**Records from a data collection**
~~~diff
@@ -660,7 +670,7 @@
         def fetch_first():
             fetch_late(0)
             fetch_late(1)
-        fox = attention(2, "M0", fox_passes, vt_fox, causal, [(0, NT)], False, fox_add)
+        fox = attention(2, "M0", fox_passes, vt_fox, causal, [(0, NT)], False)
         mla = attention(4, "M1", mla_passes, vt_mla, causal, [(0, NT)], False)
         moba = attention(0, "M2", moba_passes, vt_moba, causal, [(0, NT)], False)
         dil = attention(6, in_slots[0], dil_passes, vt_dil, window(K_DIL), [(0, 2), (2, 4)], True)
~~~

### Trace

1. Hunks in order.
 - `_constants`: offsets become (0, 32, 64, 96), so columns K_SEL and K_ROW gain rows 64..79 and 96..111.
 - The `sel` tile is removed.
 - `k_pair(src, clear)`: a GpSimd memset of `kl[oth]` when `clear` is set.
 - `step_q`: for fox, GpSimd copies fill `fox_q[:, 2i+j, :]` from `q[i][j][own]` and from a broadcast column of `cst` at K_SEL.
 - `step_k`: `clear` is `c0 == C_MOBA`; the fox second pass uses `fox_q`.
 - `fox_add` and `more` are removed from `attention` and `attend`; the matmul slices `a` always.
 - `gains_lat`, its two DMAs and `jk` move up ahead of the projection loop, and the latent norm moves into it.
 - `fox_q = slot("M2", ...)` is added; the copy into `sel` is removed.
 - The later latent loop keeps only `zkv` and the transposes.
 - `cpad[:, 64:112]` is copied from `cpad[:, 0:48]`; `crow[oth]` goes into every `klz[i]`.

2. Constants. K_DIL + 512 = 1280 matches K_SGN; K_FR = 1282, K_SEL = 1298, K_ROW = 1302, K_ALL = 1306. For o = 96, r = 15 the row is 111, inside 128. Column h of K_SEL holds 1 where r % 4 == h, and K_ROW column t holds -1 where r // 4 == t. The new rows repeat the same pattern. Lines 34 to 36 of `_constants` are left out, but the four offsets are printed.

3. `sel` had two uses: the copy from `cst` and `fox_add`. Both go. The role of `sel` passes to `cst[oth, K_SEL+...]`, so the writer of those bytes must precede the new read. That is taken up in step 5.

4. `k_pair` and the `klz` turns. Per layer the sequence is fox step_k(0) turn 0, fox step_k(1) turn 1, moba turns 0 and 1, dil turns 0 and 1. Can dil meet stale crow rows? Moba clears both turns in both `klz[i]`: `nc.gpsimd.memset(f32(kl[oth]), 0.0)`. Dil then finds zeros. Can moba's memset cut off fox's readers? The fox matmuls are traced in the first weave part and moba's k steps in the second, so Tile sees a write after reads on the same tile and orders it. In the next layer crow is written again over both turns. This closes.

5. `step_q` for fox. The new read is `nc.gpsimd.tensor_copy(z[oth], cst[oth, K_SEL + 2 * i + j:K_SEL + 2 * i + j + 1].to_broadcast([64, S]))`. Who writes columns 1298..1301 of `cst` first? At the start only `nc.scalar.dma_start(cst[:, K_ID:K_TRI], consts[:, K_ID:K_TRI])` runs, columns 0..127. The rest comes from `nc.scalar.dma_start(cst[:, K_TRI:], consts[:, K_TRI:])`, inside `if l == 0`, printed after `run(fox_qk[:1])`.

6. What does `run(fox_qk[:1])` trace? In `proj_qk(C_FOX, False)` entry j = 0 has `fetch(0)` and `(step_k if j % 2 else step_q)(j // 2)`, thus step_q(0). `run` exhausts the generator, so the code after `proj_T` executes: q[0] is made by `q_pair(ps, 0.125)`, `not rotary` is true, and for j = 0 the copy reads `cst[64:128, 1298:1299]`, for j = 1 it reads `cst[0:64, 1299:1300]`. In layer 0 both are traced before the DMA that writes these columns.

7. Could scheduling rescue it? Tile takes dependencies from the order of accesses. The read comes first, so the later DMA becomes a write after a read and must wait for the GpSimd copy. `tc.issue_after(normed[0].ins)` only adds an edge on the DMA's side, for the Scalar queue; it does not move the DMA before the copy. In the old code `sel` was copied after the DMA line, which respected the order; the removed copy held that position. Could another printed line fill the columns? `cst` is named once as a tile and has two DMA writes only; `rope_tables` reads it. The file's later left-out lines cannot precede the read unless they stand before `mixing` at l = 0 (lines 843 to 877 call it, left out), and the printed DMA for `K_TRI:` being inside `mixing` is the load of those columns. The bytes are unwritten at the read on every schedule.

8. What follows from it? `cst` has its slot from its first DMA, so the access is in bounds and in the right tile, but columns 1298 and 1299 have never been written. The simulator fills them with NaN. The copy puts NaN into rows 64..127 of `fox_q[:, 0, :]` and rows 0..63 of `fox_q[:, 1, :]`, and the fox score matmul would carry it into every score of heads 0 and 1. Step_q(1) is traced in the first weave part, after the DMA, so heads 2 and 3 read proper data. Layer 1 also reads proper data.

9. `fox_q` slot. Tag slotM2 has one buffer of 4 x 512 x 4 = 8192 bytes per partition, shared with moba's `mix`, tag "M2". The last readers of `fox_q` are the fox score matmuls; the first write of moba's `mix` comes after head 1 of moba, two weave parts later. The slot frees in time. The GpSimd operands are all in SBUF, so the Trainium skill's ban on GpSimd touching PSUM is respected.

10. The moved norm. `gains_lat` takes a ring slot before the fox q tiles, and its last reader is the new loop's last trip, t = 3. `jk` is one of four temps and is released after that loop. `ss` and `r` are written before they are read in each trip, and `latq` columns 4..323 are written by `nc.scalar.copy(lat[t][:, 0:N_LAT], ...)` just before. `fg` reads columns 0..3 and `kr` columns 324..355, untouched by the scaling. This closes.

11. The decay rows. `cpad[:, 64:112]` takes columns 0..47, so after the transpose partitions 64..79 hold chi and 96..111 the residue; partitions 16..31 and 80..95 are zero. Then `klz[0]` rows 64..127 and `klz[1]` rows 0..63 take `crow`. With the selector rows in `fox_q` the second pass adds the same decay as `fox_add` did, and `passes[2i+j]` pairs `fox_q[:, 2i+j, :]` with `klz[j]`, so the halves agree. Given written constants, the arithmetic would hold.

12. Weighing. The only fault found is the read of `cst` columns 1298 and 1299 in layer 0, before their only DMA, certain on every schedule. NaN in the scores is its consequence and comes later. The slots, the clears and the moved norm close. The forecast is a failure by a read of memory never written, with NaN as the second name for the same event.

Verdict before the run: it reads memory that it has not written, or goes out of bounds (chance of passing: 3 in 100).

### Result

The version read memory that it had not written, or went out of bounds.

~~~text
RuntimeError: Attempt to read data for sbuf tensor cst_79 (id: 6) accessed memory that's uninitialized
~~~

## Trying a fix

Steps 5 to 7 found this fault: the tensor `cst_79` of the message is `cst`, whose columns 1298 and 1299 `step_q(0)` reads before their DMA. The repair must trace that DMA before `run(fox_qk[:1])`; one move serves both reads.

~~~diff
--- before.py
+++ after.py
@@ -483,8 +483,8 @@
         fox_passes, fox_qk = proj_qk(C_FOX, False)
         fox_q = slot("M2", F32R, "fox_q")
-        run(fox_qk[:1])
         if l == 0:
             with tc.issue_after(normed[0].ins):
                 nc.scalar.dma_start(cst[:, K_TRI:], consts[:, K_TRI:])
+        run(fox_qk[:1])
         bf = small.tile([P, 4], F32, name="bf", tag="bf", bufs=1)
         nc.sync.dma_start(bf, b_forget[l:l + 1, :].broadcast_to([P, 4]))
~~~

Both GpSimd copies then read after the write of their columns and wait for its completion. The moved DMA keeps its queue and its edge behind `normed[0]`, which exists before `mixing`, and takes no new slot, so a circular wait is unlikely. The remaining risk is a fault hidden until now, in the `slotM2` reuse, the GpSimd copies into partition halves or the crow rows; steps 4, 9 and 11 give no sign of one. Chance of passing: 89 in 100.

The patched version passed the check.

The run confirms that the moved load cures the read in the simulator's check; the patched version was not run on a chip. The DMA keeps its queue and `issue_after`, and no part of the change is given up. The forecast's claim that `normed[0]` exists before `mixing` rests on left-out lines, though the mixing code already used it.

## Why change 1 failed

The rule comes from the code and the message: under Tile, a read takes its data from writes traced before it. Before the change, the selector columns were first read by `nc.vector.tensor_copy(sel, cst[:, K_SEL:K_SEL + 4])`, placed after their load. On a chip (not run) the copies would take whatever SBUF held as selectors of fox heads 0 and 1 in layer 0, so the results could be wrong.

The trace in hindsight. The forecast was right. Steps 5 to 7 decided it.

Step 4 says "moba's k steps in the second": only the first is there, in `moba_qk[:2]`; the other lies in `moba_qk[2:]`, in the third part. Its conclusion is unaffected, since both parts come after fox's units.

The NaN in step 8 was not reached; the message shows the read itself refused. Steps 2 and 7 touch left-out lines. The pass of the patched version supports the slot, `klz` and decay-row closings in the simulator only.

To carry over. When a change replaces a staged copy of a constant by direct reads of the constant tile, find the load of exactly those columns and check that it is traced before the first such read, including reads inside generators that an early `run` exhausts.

**Task details**
Which lines belong in the answer? Exactly those from the first line of the entries through the line holding "is added; the", inclusive, copied unchanged.

**Response for this exercise**
~~~diff
@@ -660,7 +670,7 @@
         def fetch_first():
             fetch_late(0)
             fetch_late(1)
-        fox = attention(2, "M0", fox_passes, vt_fox, causal, [(0, NT)], False, fox_add)
+        fox = attention(2, "M0", fox_passes, vt_fox, causal, [(0, NT)], False)
         mla = attention(4, "M1", mla_passes, vt_mla, causal, [(0, NT)], False)
         moba = attention(0, "M2", moba_passes, vt_moba, causal, [(0, NT)], False)
         dil = attention(6, in_slots[0], dil_passes, vt_dil, window(K_DIL), [(0, 2), (2, 4)], True)
~~~

### Trace

1. Hunks in order.
 - `_constants`: offsets become (0, 32, 64, 96), so columns K_SEL and K_ROW gain rows 64..79 and 96..111.
 - The `sel` tile is removed.
 - `k_pair(src, clear)`: a GpSimd memset of `kl[oth]` when `clear` is set.
 - `step_q`: for fox, GpSimd copies fill `fox_q[:, 2i+j, :]` from `q[i][j][own]` and from a broadcast column of `cst` at K_SEL.
 - `step_k`: `clear` is `c0 == C_MOBA`; the fox second pass uses `fox_q`.
 - `fox_add` and `more` are removed from `attention` and `attend`; the matmul slices `a` always.
 - `gains_lat`, its two DMAs and `jk` move up ahead of the projection loop, and the latent norm moves into it.
 - `fox_q = slot("M2", ...)` is added; the copy into `sel` is removed.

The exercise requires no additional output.